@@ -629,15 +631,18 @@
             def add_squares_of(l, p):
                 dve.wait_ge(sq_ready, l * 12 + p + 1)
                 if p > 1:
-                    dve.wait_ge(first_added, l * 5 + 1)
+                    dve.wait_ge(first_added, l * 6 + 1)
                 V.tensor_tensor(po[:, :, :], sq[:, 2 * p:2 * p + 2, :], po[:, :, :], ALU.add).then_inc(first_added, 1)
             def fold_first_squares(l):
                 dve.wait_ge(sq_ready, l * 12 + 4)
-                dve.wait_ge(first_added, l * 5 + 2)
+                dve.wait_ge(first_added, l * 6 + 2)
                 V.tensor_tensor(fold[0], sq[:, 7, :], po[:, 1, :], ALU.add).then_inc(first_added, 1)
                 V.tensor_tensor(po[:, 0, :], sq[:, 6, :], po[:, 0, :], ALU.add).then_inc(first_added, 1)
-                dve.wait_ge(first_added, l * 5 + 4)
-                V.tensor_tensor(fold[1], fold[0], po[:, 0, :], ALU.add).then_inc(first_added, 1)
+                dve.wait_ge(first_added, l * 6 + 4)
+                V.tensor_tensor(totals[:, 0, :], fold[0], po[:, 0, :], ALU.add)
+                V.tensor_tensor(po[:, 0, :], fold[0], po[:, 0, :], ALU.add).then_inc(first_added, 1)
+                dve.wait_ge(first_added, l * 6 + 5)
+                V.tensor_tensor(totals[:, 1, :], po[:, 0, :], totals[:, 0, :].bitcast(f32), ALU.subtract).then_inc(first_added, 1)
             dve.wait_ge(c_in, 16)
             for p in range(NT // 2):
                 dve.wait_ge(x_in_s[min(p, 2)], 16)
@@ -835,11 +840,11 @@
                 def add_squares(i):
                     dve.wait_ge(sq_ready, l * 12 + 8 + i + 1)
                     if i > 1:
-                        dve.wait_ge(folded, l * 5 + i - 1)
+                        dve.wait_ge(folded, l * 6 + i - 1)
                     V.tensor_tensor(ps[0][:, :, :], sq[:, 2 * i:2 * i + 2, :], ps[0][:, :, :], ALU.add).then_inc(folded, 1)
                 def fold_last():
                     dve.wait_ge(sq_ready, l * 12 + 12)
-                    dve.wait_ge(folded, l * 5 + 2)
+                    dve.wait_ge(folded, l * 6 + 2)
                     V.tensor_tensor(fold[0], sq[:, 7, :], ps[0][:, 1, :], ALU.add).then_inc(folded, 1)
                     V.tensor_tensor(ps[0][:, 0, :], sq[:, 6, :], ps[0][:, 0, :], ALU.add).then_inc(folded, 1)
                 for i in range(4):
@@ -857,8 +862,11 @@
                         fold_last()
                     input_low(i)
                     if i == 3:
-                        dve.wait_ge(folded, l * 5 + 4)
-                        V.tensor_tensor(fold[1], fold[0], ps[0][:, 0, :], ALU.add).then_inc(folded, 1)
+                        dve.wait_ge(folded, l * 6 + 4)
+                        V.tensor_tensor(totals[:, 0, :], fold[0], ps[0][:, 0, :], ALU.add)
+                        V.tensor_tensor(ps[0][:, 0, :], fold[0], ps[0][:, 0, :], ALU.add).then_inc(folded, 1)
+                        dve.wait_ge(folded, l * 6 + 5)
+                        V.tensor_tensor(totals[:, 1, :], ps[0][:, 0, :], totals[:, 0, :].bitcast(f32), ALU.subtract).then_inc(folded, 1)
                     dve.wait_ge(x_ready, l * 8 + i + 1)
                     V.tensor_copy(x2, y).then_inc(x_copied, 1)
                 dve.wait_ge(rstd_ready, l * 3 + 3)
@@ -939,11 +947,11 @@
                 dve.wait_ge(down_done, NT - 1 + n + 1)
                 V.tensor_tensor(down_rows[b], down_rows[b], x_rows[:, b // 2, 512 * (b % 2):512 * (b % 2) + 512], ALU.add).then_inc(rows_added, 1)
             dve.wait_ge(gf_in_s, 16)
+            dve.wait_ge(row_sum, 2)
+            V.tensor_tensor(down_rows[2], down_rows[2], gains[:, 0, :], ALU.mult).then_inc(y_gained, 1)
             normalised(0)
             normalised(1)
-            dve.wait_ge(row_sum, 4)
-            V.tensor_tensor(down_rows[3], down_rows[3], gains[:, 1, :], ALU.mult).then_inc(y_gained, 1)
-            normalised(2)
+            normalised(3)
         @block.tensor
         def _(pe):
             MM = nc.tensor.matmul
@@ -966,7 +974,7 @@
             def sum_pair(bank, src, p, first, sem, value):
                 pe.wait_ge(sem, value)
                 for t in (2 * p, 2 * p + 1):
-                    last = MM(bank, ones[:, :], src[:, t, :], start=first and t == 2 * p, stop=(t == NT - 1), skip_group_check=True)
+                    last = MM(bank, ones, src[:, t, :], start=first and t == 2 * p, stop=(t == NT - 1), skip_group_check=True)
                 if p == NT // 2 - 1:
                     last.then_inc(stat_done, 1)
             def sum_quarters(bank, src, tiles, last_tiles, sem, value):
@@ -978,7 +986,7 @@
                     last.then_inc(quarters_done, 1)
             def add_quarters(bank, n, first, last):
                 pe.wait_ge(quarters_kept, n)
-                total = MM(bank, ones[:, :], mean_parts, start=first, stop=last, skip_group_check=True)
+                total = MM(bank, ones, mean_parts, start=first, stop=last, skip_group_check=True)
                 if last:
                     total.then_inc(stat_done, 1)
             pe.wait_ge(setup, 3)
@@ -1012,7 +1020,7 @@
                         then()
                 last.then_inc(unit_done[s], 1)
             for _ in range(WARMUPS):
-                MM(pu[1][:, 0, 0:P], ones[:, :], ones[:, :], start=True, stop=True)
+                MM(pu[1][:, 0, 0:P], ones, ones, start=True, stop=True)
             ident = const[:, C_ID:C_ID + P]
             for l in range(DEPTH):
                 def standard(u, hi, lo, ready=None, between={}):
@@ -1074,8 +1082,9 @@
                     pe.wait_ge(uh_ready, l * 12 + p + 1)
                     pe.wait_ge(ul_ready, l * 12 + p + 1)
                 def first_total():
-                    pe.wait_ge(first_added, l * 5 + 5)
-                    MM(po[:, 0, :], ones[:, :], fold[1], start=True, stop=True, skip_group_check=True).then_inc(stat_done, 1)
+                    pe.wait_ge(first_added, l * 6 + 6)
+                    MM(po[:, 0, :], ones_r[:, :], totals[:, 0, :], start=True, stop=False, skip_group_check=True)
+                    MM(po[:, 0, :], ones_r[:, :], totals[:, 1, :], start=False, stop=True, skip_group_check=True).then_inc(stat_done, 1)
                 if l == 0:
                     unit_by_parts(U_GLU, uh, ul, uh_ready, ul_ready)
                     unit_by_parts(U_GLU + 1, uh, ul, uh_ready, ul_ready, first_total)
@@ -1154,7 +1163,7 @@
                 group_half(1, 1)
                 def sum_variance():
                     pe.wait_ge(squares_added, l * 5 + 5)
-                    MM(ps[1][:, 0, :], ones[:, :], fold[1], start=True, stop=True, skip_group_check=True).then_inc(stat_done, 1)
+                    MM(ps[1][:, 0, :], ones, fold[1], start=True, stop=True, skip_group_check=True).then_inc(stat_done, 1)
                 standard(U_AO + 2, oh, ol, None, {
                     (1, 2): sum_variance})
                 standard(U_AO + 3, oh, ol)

··········

■ **Exercise**: Every line of the data is to be printed again exactly.

■ **Exercise answer**:
@@ -629,15 +631,18 @@
             def add_squares_of(l, p):
                 dve.wait_ge(sq_ready, l * 12 + p + 1)
                 if p > 1:
-                    dve.wait_ge(first_added, l * 5 + 1)
+                    dve.wait_ge(first_added, l * 6 + 1)
                 V.tensor_tensor(po[:, :, :], sq[:, 2 * p:2 * p + 2, :], po[:, :, :], ALU.add).then_inc(first_added, 1)
             def fold_first_squares(l):
                 dve.wait_ge(sq_ready, l * 12 + 4)
-                dve.wait_ge(first_added, l * 5 + 2)
+                dve.wait_ge(first_added, l * 6 + 2)
                 V.tensor_tensor(fold[0], sq[:, 7, :], po[:, 1, :], ALU.add).then_inc(first_added, 1)
                 V.tensor_tensor(po[:, 0, :], sq[:, 6, :], po[:, 0, :], ALU.add).then_inc(first_added, 1)
-                dve.wait_ge(first_added, l * 5 + 4)
-                V.tensor_tensor(fold[1], fold[0], po[:, 0, :], ALU.add).then_inc(first_added, 1)
+                dve.wait_ge(first_added, l * 6 + 4)
+                V.tensor_tensor(totals[:, 0, :], fold[0], po[:, 0, :], ALU.add)
+                V.tensor_tensor(po[:, 0, :], fold[0], po[:, 0, :], ALU.add).then_inc(first_added, 1)
+                dve.wait_ge(first_added, l * 6 + 5)
+                V.tensor_tensor(totals[:, 1, :], po[:, 0, :], totals[:, 0, :].bitcast(f32), ALU.subtract).then_inc(first_added, 1)
             dve.wait_ge(c_in, 16)
             for p in range(NT // 2):
                 dve.wait_ge(x_in_s[min(p, 2)], 16)
@@ -835,11 +840,11 @@
                 def add_squares(i):
                     dve.wait_ge(sq_ready, l * 12 + 8 + i + 1)
                     if i > 1:
-                        dve.wait_ge(folded, l * 5 + i - 1)
+                        dve.wait_ge(folded, l * 6 + i - 1)
                     V.tensor_tensor(ps[0][:, :, :], sq[:, 2 * i:2 * i + 2, :], ps[0][:, :, :], ALU.add).then_inc(folded, 1)
                 def fold_last():
                     dve.wait_ge(sq_ready, l * 12 + 12)
-                    dve.wait_ge(folded, l * 5 + 2)
+                    dve.wait_ge(folded, l * 6 + 2)
                     V.tensor_tensor(fold[0], sq[:, 7, :], ps[0][:, 1, :], ALU.add).then_inc(folded, 1)
                     V.tensor_tensor(ps[0][:, 0, :], sq[:, 6, :], ps[0][:, 0, :], ALU.add).then_inc(folded, 1)
                 for i in range(4):
@@ -857,8 +862,11 @@
                         fold_last()
                     input_low(i)
                     if i == 3:
-                        dve.wait_ge(folded, l * 5 + 4)
-                        V.tensor_tensor(fold[1], fold[0], ps[0][:, 0, :], ALU.add).then_inc(folded, 1)
+                        dve.wait_ge(folded, l * 6 + 4)
+                        V.tensor_tensor(totals[:, 0, :], fold[0], ps[0][:, 0, :], ALU.add)
+                        V.tensor_tensor(ps[0][:, 0, :], fold[0], ps[0][:, 0, :], ALU.add).then_inc(folded, 1)
+                        dve.wait_ge(folded, l * 6 + 5)
+                        V.tensor_tensor(totals[:, 1, :], ps[0][:, 0, :], totals[:, 0, :].bitcast(f32), ALU.subtract).then_inc(folded, 1)
                     dve.wait_ge(x_ready, l * 8 + i + 1)
                     V.tensor_copy(x2, y).then_inc(x_copied, 1)
                 dve.wait_ge(rstd_ready, l * 3 + 3)
@@ -939,11 +947,11 @@
                 dve.wait_ge(down_done, NT - 1 + n + 1)
                 V.tensor_tensor(down_rows[b], down_rows[b], x_rows[:, b // 2, 512 * (b % 2):512 * (b % 2) + 512], ALU.add).then_inc(rows_added, 1)
             dve.wait_ge(gf_in_s, 16)
+            dve.wait_ge(row_sum, 2)
+            V.tensor_tensor(down_rows[2], down_rows[2], gains[:, 0, :], ALU.mult).then_inc(y_gained, 1)
             normalised(0)
             normalised(1)
-            dve.wait_ge(row_sum, 4)
-            V.tensor_tensor(down_rows[3], down_rows[3], gains[:, 1, :], ALU.mult).then_inc(y_gained, 1)
-            normalised(2)
+            normalised(3)
         @block.tensor
         def _(pe):
             MM = nc.tensor.matmul
@@ -966,7 +974,7 @@
             def sum_pair(bank, src, p, first, sem, value):
                 pe.wait_ge(sem, value)
                 for t in (2 * p, 2 * p + 1):
-                    last = MM(bank, ones[:, :], src[:, t, :], start=first and t == 2 * p, stop=(t == NT - 1), skip_group_check=True)
+                    last = MM(bank, ones, src[:, t, :], start=first and t == 2 * p, stop=(t == NT - 1), skip_group_check=True)
                 if p == NT // 2 - 1:
                     last.then_inc(stat_done, 1)
             def sum_quarters(bank, src, tiles, last_tiles, sem, value):
@@ -978,7 +986,7 @@
                     last.then_inc(quarters_done, 1)
             def add_quarters(bank, n, first, last):
                 pe.wait_ge(quarters_kept, n)
-                total = MM(bank, ones[:, :], mean_parts, start=first, stop=last, skip_group_check=True)
+                total = MM(bank, ones, mean_parts, start=first, stop=last, skip_group_check=True)
                 if last:
                     total.then_inc(stat_done, 1)
             pe.wait_ge(setup, 3)
@@ -1012,7 +1020,7 @@
                         then()
                 last.then_inc(unit_done[s], 1)
             for _ in range(WARMUPS):
-                MM(pu[1][:, 0, 0:P], ones[:, :], ones[:, :], start=True, stop=True)
+                MM(pu[1][:, 0, 0:P], ones, ones, start=True, stop=True)
             ident = const[:, C_ID:C_ID + P]
             for l in range(DEPTH):
                 def standard(u, hi, lo, ready=None, between={}):
@@ -1074,8 +1082,9 @@
                     pe.wait_ge(uh_ready, l * 12 + p + 1)
                     pe.wait_ge(ul_ready, l * 12 + p + 1)
                 def first_total():
-                    pe.wait_ge(first_added, l * 5 + 5)
-                    MM(po[:, 0, :], ones[:, :], fold[1], start=True, stop=True, skip_group_check=True).then_inc(stat_done, 1)
+                    pe.wait_ge(first_added, l * 6 + 6)
+                    MM(po[:, 0, :], ones_r[:, :], totals[:, 0, :], start=True, stop=False, skip_group_check=True)
+                    MM(po[:, 0, :], ones_r[:, :], totals[:, 1, :], start=False, stop=True, skip_group_check=True).then_inc(stat_done, 1)
                 if l == 0:
                     unit_by_parts(U_GLU, uh, ul, uh_ready, ul_ready)
                     unit_by_parts(U_GLU + 1, uh, ul, uh_ready, ul_ready, first_total)
@@ -1154,7 +1163,7 @@
                 group_half(1, 1)
                 def sum_variance():
                     pe.wait_ge(squares_added, l * 5 + 5)
-                    MM(ps[1][:, 0, :], ones[:, :], fold[1], start=True, stop=True, skip_group_check=True).then_inc(stat_done, 1)
+                    MM(ps[1][:, 0, :], ones, fold[1], start=True, stop=True, skip_group_check=True).then_inc(stat_done, 1)
                 standard(U_AO + 2, oh, ol, None, {
                     (1, 2): sum_variance})
                 standard(U_AO + 3, oh, ol)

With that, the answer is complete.